> **TASK TO COMPLETE**: As the answer, give every line of the records that includes the word "decay".
########################################
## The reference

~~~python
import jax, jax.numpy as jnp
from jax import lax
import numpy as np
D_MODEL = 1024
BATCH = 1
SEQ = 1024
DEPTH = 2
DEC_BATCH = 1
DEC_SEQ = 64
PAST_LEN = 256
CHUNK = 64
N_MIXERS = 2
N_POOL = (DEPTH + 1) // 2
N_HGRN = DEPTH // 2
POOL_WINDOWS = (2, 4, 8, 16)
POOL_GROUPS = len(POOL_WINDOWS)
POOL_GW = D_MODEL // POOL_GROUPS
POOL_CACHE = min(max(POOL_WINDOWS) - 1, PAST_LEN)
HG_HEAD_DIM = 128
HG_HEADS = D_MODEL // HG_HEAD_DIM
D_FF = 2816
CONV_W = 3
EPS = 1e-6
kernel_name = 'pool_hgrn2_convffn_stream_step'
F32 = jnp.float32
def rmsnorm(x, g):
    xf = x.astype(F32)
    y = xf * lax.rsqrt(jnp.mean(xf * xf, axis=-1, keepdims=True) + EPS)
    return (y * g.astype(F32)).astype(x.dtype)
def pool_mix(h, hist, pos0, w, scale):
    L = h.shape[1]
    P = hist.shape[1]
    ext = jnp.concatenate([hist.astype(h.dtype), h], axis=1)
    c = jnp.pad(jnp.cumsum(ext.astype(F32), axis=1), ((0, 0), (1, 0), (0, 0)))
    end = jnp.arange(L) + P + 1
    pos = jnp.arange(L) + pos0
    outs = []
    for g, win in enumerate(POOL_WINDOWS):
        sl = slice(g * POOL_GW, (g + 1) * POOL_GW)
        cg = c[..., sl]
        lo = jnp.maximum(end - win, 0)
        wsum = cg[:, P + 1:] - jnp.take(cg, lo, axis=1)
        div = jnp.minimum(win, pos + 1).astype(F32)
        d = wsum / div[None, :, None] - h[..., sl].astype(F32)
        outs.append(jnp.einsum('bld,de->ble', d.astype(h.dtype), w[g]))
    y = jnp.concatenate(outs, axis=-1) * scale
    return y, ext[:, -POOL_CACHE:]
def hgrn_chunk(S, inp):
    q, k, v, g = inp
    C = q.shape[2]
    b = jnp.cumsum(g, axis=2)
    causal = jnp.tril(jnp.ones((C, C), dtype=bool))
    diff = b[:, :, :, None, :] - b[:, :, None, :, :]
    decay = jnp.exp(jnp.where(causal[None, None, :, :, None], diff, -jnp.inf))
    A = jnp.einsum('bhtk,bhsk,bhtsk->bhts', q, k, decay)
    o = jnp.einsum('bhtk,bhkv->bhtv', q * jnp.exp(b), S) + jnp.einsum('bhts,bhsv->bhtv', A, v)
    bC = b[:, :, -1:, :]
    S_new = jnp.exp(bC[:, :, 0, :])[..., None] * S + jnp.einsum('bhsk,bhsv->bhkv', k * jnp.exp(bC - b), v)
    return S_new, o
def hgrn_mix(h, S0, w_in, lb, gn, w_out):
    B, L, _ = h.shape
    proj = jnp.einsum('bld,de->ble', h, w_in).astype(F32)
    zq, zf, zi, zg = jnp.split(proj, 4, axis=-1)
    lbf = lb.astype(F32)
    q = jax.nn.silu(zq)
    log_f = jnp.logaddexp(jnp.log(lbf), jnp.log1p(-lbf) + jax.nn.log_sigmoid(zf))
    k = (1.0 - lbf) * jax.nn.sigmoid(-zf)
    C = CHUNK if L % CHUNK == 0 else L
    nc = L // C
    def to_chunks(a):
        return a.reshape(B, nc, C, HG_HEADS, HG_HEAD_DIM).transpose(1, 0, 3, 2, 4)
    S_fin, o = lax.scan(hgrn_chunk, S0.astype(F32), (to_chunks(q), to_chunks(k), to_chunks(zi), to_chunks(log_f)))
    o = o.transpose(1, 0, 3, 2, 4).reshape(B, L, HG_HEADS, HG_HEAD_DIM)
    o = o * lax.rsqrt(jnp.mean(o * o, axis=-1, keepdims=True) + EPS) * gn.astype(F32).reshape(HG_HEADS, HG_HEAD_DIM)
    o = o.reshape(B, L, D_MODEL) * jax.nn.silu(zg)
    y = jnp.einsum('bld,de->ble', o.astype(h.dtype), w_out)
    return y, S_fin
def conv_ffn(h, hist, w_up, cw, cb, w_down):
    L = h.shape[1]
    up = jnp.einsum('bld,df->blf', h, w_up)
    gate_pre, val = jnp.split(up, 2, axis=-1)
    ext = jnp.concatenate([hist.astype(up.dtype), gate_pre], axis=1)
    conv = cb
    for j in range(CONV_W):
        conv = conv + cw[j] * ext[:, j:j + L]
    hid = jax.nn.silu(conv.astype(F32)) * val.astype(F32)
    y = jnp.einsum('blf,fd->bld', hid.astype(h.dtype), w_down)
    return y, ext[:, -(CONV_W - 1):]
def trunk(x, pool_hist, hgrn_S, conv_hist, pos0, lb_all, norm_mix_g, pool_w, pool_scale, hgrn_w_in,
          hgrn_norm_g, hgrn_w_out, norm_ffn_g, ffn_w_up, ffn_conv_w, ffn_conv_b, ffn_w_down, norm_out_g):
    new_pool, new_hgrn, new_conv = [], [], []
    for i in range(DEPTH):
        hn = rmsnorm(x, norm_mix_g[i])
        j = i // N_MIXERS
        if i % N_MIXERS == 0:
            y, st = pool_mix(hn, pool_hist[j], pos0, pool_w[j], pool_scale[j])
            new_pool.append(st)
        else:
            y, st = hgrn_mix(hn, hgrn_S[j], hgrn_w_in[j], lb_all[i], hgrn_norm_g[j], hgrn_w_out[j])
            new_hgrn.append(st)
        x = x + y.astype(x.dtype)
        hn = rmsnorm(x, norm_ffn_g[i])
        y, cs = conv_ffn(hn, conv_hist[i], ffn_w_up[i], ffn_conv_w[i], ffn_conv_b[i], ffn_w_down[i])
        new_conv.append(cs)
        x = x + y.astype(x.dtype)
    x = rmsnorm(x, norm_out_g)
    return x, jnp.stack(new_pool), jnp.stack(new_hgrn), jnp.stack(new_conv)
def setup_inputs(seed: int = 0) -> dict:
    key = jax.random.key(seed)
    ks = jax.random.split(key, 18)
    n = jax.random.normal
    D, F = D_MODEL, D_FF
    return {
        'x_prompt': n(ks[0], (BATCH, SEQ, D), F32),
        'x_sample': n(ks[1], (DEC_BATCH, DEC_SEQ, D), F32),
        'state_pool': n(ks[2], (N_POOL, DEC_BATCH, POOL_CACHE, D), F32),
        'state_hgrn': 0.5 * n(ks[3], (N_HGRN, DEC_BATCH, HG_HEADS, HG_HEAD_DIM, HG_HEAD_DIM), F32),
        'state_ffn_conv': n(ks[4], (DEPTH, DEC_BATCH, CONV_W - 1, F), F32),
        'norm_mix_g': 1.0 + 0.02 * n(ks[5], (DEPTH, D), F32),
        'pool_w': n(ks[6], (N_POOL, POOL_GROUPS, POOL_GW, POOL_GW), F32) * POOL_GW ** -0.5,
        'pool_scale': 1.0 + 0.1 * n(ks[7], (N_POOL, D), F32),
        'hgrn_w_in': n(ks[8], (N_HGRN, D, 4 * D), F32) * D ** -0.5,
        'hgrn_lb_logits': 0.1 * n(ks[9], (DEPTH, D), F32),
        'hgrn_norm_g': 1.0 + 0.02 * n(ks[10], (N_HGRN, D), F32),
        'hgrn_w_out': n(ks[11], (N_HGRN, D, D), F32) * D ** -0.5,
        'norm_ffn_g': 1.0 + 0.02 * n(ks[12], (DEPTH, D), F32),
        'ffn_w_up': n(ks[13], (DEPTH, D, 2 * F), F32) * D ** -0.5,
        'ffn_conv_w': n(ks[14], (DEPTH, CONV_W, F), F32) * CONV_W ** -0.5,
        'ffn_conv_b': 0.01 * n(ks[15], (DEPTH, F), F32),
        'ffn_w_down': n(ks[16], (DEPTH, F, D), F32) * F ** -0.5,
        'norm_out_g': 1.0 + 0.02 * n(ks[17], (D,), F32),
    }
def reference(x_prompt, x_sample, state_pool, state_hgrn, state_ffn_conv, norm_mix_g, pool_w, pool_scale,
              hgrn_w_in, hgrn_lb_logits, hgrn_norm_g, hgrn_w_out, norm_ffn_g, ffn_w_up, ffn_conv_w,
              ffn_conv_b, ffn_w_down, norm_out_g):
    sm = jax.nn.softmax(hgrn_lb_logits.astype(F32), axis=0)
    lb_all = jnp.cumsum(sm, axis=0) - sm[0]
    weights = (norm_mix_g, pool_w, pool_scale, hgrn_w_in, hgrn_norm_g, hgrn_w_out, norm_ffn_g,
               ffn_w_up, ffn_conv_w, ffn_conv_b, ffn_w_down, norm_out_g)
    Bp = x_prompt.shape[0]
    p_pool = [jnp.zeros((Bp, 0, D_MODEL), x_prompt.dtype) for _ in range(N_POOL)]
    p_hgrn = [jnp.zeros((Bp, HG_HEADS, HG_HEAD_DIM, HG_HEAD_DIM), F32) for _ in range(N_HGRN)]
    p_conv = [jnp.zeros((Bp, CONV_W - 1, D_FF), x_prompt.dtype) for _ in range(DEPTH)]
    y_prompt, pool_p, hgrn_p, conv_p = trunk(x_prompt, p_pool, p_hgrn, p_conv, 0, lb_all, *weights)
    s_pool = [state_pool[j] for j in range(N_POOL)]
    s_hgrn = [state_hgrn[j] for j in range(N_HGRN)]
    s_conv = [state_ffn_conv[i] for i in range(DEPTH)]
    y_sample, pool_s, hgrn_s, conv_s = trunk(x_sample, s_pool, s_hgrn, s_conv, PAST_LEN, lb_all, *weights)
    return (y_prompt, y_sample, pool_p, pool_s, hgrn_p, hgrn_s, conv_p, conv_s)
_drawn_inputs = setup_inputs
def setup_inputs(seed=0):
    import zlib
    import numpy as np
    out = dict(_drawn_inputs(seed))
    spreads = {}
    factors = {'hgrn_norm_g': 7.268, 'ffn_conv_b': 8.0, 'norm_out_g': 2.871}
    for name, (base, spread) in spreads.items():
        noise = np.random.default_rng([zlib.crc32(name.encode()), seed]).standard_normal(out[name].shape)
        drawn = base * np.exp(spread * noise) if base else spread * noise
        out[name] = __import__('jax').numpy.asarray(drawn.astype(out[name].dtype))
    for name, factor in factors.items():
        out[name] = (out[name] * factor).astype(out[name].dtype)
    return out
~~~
########################################
> **EXPECTED OUTPUT**:
    decay = jnp.exp(jnp.where(causal[None, None, :, :, None], diff, -jnp.inf))
    A = jnp.einsum('bhtk,bhsk,bhtsk->bhts', q, k, decay)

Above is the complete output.